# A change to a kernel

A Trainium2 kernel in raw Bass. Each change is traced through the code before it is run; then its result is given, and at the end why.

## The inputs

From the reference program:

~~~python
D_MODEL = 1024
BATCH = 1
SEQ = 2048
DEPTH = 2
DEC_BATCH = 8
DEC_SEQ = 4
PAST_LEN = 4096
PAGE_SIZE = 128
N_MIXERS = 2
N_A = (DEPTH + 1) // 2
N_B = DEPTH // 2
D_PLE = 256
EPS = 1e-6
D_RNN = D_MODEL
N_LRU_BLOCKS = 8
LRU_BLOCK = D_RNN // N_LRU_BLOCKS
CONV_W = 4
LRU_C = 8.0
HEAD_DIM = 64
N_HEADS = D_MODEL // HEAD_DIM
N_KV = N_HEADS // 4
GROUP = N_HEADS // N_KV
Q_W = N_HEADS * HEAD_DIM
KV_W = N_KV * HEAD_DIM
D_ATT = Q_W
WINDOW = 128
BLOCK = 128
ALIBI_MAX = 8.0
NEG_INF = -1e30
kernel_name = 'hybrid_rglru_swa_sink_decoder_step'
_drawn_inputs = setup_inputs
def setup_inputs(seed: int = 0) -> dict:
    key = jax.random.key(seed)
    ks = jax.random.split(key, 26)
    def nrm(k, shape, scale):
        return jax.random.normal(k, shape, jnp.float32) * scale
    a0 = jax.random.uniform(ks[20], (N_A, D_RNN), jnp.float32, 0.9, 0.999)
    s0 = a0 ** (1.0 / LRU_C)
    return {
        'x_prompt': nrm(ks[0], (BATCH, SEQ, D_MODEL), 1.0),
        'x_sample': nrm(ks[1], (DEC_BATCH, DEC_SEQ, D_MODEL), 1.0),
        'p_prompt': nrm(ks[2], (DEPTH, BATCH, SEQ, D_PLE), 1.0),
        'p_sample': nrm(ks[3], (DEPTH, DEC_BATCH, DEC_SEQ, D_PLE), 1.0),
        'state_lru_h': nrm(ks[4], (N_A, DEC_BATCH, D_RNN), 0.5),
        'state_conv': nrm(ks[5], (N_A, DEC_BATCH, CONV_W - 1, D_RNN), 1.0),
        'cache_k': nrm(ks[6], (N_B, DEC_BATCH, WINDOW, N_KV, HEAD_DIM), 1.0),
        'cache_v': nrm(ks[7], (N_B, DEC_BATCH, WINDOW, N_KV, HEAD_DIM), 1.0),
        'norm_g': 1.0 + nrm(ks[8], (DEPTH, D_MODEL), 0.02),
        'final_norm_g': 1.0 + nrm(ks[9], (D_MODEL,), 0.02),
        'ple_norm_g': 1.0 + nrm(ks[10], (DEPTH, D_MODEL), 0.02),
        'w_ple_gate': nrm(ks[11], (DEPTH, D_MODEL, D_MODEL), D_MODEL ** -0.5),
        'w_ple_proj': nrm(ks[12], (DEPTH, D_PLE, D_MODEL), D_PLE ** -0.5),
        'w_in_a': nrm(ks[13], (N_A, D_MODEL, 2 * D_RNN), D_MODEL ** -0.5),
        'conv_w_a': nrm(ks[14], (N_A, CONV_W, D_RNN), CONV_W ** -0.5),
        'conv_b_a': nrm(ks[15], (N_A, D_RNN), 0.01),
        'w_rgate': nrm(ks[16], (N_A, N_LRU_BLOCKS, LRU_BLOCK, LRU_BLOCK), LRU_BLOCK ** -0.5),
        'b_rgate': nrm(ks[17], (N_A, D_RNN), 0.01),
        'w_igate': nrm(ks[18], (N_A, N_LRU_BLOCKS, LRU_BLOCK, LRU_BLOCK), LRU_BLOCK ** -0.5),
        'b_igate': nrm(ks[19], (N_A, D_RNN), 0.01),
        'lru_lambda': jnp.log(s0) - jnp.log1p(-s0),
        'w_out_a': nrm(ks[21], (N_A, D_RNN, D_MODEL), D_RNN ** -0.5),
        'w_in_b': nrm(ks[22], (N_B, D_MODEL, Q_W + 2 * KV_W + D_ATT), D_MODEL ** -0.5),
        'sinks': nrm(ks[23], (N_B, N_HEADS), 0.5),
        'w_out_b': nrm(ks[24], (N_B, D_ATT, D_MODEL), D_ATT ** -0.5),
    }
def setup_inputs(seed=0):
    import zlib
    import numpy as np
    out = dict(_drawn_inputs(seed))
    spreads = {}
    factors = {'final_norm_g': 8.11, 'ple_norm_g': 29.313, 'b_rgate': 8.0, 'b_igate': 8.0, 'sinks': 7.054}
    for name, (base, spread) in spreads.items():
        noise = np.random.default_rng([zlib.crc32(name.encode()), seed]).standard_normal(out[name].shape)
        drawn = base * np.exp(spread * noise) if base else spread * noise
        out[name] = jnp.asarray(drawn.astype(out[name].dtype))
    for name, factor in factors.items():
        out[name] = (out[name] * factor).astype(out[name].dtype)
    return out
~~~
------
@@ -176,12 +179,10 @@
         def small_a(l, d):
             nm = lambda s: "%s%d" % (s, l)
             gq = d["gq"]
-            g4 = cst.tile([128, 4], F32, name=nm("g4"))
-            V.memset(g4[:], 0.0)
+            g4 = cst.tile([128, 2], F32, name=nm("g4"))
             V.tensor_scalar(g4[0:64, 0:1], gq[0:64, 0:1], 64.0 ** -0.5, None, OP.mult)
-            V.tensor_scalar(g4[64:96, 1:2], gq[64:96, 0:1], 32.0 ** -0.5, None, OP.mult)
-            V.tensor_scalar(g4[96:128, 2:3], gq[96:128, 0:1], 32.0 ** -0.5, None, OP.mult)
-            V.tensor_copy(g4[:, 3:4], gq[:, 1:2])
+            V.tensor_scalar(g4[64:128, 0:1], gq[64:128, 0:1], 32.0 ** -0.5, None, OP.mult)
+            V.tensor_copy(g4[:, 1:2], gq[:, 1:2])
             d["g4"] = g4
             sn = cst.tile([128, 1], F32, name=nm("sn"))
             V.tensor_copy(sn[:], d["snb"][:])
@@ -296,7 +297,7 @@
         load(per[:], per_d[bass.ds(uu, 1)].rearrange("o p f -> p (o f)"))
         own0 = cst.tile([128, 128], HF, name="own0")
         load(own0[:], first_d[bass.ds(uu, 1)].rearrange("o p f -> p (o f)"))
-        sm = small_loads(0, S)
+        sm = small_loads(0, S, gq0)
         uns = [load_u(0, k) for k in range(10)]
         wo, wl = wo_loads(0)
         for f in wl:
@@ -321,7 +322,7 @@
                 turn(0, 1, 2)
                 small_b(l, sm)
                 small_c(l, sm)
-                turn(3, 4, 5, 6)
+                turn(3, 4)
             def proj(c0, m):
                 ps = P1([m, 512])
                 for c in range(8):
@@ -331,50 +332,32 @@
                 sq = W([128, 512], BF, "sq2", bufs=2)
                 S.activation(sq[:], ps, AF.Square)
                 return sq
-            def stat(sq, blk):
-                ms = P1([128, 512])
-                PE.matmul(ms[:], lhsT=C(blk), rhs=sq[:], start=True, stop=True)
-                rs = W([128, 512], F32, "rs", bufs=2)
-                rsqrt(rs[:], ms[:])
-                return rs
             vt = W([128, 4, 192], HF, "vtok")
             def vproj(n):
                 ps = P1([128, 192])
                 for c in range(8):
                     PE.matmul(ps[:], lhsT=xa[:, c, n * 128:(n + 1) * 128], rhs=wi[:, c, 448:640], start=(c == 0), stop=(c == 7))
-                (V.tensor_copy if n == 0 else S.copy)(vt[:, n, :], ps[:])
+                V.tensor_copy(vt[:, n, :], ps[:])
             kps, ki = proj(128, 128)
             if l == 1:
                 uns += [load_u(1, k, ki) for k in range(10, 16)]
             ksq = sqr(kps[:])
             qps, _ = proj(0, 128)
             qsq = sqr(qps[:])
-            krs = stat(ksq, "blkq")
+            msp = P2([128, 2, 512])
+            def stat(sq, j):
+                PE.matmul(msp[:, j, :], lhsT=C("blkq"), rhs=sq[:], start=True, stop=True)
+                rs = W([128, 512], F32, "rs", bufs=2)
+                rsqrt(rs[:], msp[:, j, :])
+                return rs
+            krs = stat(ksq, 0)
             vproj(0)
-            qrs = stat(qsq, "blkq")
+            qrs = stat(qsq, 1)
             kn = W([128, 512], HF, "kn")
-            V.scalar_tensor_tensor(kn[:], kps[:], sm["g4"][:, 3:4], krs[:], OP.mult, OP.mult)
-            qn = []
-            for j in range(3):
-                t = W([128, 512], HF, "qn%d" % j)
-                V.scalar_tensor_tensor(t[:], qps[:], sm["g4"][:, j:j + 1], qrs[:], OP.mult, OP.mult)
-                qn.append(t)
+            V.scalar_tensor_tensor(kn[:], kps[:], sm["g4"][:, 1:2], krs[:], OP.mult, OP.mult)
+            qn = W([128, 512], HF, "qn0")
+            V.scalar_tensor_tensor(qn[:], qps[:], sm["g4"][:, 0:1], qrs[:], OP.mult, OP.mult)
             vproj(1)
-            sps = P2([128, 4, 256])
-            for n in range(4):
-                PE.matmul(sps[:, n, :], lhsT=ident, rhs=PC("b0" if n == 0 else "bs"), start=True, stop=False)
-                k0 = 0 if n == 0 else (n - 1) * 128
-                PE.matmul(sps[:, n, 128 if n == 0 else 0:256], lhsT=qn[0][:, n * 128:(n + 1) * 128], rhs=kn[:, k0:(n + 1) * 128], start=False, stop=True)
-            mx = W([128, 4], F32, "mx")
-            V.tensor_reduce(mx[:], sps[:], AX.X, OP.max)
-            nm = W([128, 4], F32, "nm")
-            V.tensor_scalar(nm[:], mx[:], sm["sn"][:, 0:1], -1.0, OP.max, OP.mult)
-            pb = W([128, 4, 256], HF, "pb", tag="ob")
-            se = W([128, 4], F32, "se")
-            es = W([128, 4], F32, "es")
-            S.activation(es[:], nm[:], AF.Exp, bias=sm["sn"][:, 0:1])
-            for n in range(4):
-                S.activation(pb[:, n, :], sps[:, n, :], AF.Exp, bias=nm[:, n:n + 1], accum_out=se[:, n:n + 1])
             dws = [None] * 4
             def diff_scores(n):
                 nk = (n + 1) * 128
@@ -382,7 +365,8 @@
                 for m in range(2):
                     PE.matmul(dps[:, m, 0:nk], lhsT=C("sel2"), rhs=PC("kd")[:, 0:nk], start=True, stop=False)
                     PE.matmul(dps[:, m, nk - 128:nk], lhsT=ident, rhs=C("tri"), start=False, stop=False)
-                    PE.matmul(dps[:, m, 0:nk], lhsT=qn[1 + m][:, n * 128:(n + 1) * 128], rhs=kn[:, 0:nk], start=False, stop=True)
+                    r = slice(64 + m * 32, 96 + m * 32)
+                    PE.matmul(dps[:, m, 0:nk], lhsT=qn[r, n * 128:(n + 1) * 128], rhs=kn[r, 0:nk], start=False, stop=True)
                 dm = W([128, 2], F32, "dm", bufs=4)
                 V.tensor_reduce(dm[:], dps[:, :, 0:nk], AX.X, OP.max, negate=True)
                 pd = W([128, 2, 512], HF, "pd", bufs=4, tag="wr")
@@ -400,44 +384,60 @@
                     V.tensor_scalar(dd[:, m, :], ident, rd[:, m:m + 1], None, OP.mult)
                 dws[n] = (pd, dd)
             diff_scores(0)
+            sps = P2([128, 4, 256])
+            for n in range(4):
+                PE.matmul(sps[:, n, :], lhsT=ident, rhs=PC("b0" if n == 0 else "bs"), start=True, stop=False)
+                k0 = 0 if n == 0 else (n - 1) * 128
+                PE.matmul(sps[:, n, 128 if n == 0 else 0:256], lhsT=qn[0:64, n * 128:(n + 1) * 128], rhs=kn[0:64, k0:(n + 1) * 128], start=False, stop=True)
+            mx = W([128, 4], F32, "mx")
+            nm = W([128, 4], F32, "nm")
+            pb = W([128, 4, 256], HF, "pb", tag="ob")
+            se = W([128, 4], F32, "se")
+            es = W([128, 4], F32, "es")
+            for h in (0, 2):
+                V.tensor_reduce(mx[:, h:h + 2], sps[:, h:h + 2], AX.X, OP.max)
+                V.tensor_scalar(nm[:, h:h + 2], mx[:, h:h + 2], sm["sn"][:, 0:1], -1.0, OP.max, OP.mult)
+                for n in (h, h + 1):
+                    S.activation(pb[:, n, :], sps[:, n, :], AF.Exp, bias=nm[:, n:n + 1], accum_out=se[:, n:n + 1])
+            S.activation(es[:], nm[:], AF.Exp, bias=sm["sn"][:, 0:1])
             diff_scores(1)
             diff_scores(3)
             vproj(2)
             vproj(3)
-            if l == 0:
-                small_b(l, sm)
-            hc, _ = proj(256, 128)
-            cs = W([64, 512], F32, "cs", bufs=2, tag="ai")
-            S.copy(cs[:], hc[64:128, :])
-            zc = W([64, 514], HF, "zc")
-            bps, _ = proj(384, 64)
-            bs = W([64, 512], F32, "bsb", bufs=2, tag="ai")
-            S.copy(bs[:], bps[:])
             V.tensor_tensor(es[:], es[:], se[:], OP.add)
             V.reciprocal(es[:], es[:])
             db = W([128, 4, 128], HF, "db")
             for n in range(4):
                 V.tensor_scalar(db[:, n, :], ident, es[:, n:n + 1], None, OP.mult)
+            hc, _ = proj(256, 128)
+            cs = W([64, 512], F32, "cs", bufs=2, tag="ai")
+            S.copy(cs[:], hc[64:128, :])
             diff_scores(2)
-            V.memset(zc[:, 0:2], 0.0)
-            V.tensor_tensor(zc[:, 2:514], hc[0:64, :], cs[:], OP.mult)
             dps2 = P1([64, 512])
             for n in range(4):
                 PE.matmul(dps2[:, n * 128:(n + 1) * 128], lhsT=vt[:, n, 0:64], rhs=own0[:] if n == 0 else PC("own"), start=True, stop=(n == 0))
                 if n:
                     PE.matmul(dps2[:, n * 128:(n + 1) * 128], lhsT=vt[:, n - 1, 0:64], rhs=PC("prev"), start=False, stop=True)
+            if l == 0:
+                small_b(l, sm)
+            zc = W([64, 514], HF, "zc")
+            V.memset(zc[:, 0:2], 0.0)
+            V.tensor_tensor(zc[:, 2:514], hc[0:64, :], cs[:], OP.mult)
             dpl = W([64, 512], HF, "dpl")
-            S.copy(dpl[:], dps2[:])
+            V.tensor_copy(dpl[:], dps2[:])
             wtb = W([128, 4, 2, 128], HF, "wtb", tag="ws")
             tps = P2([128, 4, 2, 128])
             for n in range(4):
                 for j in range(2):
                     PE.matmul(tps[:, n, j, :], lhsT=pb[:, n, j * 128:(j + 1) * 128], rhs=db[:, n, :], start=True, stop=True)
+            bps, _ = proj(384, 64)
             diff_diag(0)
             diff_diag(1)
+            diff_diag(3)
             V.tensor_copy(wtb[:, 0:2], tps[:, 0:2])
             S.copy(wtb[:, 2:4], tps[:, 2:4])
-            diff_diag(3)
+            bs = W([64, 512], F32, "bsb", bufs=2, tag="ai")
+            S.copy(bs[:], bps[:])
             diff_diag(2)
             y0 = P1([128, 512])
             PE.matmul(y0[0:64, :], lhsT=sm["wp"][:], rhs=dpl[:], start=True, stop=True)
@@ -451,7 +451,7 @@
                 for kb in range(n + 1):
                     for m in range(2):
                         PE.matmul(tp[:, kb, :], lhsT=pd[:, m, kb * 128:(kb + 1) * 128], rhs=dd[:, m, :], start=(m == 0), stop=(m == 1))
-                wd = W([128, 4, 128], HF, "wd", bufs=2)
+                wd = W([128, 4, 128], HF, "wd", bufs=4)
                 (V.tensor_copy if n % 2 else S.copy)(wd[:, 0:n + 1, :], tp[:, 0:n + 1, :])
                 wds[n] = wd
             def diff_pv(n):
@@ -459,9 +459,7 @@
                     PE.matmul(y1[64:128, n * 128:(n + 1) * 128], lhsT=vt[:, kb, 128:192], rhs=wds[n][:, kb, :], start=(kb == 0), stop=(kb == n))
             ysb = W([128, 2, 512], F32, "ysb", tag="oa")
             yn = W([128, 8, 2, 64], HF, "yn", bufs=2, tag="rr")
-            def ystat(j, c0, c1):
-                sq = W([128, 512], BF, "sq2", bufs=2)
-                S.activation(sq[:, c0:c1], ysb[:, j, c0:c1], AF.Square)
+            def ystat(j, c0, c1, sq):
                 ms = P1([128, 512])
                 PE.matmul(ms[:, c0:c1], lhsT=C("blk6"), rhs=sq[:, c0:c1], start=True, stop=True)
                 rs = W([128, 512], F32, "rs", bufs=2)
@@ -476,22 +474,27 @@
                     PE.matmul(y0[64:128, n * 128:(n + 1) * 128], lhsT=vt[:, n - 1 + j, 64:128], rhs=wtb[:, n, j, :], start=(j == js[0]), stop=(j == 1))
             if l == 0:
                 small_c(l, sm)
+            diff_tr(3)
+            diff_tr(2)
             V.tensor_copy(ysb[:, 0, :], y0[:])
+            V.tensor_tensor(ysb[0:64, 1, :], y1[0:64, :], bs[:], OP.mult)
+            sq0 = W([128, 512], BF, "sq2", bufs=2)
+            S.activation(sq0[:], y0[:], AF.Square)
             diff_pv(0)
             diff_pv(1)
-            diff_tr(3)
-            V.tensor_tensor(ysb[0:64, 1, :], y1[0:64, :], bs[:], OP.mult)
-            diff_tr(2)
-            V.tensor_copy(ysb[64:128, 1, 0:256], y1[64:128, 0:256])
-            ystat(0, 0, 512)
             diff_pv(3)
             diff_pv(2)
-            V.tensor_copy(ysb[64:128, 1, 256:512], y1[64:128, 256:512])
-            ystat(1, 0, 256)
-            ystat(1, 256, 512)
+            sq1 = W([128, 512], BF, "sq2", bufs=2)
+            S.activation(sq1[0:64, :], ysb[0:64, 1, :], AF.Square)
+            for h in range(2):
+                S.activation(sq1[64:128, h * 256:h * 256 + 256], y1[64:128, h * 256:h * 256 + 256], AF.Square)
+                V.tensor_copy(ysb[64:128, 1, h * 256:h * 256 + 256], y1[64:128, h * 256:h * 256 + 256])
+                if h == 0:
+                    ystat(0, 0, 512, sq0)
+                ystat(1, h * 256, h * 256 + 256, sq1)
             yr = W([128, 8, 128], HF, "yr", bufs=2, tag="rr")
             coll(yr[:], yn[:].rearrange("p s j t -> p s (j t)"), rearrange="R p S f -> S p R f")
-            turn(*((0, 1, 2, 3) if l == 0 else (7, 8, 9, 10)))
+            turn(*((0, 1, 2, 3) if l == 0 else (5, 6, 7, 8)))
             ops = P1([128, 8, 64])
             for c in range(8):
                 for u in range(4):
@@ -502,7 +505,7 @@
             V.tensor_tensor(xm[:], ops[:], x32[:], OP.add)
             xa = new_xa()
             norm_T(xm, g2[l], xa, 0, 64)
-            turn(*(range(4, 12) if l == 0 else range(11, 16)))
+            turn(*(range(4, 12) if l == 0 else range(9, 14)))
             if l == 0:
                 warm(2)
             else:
------
Exercise directions: Every line containing the string "Square" in the entries should be counted; give the resulting number and nothing else.

Solution to this problem: 5